**Work order**
Transcribe the lines from the start of the data below through the line with "256] BF16, SBUF.", word for word and nothing more.

Start of Excerpted records

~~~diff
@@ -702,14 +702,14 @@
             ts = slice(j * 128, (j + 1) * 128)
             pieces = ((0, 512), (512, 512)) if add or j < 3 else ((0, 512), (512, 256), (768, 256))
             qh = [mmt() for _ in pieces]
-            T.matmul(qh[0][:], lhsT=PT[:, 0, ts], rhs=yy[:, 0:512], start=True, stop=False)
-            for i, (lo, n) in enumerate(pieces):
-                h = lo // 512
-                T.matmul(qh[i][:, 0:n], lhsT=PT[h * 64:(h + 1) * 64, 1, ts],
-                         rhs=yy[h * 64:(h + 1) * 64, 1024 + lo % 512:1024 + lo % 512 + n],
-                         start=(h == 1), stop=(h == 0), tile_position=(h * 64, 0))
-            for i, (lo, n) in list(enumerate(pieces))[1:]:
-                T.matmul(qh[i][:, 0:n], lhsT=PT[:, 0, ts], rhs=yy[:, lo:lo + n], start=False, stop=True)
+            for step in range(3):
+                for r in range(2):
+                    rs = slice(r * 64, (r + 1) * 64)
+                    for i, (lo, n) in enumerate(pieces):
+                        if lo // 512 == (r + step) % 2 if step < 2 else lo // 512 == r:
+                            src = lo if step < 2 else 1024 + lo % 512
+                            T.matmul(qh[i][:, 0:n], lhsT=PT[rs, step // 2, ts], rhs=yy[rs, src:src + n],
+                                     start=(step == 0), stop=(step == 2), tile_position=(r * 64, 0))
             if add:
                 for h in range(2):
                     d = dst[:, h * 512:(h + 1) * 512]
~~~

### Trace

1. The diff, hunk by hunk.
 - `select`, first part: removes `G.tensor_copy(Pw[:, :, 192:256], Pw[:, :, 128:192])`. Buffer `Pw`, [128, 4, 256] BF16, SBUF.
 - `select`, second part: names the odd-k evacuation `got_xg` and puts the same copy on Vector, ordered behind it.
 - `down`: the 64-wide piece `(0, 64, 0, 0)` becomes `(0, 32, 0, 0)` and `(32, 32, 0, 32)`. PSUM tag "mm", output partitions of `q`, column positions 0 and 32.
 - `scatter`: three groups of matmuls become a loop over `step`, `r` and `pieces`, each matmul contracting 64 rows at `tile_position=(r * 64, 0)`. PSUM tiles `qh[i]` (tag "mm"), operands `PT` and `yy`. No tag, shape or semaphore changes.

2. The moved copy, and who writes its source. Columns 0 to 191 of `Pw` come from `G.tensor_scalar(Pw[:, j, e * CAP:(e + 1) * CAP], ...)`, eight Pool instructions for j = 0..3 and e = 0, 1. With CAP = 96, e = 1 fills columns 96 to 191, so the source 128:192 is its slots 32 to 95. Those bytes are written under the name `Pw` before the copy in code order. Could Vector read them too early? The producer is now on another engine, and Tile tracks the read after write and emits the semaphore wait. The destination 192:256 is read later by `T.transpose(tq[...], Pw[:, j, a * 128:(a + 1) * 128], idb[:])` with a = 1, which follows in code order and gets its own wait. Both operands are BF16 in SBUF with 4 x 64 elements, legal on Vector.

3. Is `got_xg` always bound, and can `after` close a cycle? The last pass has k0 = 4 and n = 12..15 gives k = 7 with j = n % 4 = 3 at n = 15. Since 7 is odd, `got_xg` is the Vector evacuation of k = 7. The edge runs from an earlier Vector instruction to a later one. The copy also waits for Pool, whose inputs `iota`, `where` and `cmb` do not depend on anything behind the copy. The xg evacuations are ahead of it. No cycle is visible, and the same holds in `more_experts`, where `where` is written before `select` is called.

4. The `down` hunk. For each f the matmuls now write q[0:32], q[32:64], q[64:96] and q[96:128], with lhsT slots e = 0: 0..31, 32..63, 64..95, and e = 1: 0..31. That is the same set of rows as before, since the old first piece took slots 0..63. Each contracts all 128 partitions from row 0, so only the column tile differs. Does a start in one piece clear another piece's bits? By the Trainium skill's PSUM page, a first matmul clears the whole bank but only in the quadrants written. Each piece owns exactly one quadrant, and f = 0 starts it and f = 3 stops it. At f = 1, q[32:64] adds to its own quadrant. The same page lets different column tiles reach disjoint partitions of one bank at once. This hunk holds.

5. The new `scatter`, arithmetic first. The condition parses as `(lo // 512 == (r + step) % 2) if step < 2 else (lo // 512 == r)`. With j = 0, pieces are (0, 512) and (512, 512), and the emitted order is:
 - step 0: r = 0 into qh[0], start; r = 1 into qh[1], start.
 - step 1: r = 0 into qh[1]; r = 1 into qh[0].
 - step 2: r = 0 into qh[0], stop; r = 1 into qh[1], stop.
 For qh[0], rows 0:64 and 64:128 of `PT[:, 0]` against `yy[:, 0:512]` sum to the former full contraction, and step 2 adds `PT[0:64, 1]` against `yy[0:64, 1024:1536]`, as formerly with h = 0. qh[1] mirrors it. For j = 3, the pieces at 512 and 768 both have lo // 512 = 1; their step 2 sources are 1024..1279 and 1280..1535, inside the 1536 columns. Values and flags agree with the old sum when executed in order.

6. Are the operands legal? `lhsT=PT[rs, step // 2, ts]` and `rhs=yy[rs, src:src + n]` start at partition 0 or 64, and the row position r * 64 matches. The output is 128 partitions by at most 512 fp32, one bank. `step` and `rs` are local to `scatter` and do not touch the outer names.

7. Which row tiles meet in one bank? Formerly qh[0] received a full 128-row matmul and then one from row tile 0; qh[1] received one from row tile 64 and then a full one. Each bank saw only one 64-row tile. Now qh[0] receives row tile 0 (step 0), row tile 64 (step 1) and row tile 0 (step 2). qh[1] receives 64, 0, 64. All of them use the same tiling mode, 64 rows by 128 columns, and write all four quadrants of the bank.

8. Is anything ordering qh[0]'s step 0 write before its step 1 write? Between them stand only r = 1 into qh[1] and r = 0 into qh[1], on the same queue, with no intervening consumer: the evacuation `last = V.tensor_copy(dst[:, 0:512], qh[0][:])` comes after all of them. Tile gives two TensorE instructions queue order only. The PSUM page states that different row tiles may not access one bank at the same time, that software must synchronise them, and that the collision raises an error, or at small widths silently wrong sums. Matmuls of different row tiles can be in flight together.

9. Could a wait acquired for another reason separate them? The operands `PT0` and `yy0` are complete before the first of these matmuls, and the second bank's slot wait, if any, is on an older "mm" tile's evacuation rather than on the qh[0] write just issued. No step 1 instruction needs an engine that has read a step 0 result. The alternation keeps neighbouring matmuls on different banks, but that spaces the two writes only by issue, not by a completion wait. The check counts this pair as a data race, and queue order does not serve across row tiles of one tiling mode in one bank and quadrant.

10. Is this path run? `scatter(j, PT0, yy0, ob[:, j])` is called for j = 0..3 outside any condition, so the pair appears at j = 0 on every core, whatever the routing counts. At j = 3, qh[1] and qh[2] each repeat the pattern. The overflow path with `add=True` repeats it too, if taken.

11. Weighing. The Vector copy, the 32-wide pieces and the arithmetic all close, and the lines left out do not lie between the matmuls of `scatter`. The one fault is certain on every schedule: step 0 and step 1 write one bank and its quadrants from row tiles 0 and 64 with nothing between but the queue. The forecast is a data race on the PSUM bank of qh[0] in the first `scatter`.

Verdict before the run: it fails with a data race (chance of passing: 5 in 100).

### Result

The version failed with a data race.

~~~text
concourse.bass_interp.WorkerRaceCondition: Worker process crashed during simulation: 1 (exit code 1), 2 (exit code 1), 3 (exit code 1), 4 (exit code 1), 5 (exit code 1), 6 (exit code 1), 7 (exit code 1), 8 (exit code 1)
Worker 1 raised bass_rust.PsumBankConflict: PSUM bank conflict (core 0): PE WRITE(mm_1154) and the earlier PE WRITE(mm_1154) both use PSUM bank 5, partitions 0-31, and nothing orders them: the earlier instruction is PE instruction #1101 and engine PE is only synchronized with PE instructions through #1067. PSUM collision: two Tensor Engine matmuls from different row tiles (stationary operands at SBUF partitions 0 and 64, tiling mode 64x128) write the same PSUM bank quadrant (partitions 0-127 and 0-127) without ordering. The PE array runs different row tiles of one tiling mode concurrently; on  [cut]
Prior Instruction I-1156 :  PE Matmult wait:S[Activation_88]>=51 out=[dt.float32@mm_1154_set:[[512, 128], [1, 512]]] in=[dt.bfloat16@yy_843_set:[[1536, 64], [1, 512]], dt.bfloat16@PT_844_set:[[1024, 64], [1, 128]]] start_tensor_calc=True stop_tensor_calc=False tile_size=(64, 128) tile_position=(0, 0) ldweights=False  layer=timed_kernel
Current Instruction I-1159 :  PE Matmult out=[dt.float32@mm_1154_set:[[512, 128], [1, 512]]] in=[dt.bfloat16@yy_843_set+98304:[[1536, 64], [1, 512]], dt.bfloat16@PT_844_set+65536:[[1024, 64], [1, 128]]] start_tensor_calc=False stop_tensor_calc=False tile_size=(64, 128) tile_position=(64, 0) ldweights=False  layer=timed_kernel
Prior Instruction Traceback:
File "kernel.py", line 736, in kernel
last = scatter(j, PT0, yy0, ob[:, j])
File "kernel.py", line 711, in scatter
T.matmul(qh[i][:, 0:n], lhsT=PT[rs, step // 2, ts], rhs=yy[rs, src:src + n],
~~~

End of Excerpted records

**Solution to the exercise**
~~~diff
@@ -702,14 +702,14 @@
             ts = slice(j * 128, (j + 1) * 128)
             pieces = ((0, 512), (512, 512)) if add or j < 3 else ((0, 512), (512, 256), (768, 256))
             qh = [mmt() for _ in pieces]
-            T.matmul(qh[0][:], lhsT=PT[:, 0, ts], rhs=yy[:, 0:512], start=True, stop=False)
-            for i, (lo, n) in enumerate(pieces):
-                h = lo // 512
-                T.matmul(qh[i][:, 0:n], lhsT=PT[h * 64:(h + 1) * 64, 1, ts],
-                         rhs=yy[h * 64:(h + 1) * 64, 1024 + lo % 512:1024 + lo % 512 + n],
-                         start=(h == 1), stop=(h == 0), tile_position=(h * 64, 0))
-            for i, (lo, n) in list(enumerate(pieces))[1:]:
-                T.matmul(qh[i][:, 0:n], lhsT=PT[:, 0, ts], rhs=yy[:, lo:lo + n], start=False, stop=True)
+            for step in range(3):
+                for r in range(2):
+                    rs = slice(r * 64, (r + 1) * 64)
+                    for i, (lo, n) in enumerate(pieces):
+                        if lo // 512 == (r + step) % 2 if step < 2 else lo // 512 == r:
+                            src = lo if step < 2 else 1024 + lo % 512
+                            T.matmul(qh[i][:, 0:n], lhsT=PT[rs, step // 2, ts], rhs=yy[rs, src:src + n],
+                                     start=(step == 0), stop=(step == 2), tile_position=(r * 64, 0))
             if add:
                 for h in range(2):
                     d = dst[:, h * 512:(h + 1) * 512]
~~~

### Trace

1. The diff, hunk by hunk.
 - `select`, first part: removes `G.tensor_copy(Pw[:, :, 192:256], Pw[:, :, 128:192])`. Buffer `Pw`, [128, 4, 256] BF16, SBUF.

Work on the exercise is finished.